→ **Your instructions**
Repeat, line for line, the entries below from the first line to the line containing "change how many", counting both ends.

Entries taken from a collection
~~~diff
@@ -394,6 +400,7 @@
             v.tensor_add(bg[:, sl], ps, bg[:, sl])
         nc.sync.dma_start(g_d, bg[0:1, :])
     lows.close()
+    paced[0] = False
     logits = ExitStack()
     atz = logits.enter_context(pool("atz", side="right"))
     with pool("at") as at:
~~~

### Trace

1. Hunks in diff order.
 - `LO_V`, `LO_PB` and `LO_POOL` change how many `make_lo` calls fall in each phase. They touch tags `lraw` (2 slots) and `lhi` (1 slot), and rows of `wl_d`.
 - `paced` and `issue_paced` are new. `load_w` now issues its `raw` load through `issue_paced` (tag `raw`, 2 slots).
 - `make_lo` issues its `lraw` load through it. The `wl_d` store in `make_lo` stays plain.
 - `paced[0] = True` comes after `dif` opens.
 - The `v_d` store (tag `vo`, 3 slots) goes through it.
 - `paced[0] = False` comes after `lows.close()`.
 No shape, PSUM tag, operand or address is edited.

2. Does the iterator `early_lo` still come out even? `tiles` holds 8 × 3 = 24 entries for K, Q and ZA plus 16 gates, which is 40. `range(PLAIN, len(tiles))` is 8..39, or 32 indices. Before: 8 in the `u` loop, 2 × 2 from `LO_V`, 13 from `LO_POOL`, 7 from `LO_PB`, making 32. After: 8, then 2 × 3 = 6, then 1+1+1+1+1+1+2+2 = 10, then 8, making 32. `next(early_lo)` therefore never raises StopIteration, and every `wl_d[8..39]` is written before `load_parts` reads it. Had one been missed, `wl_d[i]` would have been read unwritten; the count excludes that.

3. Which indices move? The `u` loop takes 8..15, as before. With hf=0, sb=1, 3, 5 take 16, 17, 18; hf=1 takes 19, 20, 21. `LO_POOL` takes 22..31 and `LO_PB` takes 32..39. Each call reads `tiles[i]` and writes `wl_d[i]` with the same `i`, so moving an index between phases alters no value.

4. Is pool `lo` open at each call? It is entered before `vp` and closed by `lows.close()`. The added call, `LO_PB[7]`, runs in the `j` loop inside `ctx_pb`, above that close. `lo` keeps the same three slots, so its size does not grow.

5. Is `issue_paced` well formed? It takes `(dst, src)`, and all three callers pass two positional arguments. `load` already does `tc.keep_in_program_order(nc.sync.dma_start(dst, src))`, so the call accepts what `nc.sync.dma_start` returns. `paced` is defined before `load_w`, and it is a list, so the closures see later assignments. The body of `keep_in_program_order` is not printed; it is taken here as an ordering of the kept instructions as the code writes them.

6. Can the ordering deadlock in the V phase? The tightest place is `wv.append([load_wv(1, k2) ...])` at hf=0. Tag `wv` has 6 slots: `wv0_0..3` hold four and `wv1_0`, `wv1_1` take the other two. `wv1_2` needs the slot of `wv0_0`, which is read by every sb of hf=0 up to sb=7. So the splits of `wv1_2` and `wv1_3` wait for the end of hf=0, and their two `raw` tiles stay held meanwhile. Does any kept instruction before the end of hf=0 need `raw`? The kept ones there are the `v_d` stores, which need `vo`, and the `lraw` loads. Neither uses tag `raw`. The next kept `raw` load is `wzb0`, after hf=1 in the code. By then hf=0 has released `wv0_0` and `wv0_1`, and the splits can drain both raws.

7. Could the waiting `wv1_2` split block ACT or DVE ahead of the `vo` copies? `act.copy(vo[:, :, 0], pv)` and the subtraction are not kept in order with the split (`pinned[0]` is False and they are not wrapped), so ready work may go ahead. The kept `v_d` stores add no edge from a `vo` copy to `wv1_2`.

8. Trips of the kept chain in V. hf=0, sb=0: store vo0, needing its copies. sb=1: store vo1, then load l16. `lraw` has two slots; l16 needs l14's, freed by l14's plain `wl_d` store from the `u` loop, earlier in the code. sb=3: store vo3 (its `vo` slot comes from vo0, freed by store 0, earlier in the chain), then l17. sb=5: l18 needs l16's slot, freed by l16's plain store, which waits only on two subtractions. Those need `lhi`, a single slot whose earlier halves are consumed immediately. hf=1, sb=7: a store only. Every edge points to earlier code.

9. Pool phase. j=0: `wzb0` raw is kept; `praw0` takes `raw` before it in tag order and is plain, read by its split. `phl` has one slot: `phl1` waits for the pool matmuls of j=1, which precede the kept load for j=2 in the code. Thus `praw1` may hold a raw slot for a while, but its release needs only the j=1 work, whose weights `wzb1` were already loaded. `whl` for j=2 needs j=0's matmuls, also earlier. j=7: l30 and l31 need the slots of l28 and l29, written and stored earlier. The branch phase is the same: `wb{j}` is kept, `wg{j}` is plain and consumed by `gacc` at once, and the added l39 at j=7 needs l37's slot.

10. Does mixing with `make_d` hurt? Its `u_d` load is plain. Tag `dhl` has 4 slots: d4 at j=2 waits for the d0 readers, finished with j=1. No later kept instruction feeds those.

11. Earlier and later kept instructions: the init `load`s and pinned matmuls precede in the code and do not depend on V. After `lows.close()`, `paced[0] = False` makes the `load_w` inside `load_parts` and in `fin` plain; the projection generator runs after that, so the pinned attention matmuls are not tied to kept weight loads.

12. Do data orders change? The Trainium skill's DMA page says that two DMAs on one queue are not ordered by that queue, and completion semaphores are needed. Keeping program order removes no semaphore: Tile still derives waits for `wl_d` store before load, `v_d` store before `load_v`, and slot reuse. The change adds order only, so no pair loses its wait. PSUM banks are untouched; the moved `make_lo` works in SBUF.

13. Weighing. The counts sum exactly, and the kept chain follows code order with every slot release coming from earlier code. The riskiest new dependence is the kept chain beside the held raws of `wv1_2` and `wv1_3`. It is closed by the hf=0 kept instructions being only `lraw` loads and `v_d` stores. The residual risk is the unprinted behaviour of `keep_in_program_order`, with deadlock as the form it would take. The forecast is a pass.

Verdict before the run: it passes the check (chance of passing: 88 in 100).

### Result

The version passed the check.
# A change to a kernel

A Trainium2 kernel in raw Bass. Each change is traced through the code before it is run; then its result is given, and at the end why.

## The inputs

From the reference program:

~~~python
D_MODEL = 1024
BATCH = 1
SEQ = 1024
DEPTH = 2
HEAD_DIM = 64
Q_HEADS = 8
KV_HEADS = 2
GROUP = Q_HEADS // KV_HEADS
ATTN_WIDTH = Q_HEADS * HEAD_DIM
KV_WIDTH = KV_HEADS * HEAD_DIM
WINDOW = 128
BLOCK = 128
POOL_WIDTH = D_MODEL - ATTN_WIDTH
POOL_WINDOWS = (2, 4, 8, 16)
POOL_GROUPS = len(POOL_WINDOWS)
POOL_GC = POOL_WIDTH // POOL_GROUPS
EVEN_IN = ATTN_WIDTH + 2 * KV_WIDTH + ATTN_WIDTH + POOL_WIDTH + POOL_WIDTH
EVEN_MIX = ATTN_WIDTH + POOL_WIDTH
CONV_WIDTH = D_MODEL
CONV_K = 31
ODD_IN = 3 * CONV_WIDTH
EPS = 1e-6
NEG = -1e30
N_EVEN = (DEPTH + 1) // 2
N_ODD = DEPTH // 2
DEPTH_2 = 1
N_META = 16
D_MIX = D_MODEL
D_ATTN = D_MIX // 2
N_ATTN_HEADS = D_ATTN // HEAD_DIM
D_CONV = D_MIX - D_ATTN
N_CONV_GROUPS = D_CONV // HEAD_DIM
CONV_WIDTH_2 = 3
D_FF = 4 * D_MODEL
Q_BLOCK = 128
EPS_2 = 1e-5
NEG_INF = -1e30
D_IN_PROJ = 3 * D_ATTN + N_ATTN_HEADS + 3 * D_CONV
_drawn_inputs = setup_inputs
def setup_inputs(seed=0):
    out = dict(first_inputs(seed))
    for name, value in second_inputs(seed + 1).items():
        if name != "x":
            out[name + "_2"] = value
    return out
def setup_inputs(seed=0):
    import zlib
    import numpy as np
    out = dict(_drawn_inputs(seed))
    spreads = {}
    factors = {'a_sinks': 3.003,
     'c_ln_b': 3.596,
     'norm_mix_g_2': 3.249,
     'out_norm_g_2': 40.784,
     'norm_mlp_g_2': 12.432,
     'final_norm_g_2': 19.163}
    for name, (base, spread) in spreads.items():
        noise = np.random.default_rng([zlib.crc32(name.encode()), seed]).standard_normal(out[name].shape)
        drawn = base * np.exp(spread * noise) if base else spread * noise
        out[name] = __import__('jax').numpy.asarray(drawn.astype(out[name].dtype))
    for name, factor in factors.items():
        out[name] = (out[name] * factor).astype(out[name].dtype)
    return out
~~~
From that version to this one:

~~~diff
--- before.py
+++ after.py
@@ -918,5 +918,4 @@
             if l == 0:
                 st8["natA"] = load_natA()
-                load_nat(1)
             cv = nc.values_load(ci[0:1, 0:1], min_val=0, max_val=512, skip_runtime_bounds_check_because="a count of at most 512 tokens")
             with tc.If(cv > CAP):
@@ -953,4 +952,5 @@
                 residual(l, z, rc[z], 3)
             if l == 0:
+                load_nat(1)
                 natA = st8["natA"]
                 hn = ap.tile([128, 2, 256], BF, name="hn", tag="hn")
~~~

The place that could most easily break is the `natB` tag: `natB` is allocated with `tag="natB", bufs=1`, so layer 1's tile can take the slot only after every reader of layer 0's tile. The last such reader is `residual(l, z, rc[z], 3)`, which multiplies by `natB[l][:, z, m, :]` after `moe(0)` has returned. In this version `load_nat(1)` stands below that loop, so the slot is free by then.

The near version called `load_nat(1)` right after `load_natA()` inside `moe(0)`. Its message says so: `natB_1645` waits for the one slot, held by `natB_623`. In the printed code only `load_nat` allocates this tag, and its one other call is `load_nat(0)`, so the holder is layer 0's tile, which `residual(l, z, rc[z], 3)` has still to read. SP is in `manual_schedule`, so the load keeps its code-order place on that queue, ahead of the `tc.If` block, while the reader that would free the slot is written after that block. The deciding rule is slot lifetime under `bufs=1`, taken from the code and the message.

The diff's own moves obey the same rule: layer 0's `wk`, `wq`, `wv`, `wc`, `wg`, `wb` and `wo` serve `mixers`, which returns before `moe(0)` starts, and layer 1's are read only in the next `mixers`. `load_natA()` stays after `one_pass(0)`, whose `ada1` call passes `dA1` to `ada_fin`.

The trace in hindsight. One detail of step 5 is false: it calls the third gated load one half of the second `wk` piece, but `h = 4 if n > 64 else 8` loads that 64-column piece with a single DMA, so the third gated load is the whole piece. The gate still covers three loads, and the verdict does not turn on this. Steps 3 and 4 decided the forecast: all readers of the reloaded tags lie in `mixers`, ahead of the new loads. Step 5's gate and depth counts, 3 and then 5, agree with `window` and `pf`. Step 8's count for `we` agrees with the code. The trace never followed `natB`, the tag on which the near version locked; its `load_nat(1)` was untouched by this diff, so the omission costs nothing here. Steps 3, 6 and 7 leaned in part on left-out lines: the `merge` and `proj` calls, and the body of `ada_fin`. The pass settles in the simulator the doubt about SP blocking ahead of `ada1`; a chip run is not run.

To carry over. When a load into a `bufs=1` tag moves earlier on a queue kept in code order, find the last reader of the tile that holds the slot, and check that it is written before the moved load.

→ **Completed task**
~~~diff
@@ -394,6 +400,7 @@
             v.tensor_add(bg[:, sl], ps, bg[:, sl])
         nc.sync.dma_start(g_d, bg[0:1, :])
     lows.close()
+    paced[0] = False
     logits = ExitStack()
     atz = logits.enter_context(pool("atz", side="right"))
     with pool("at") as at:
~~~

### Trace

1. Hunks in diff order.
 - `LO_V`, `LO_PB` and `LO_POOL` change how many `make_lo` calls fall in each phase. They touch tags `lraw` (2 slots) and `lhi` (1 slot), and rows of `wl_d`.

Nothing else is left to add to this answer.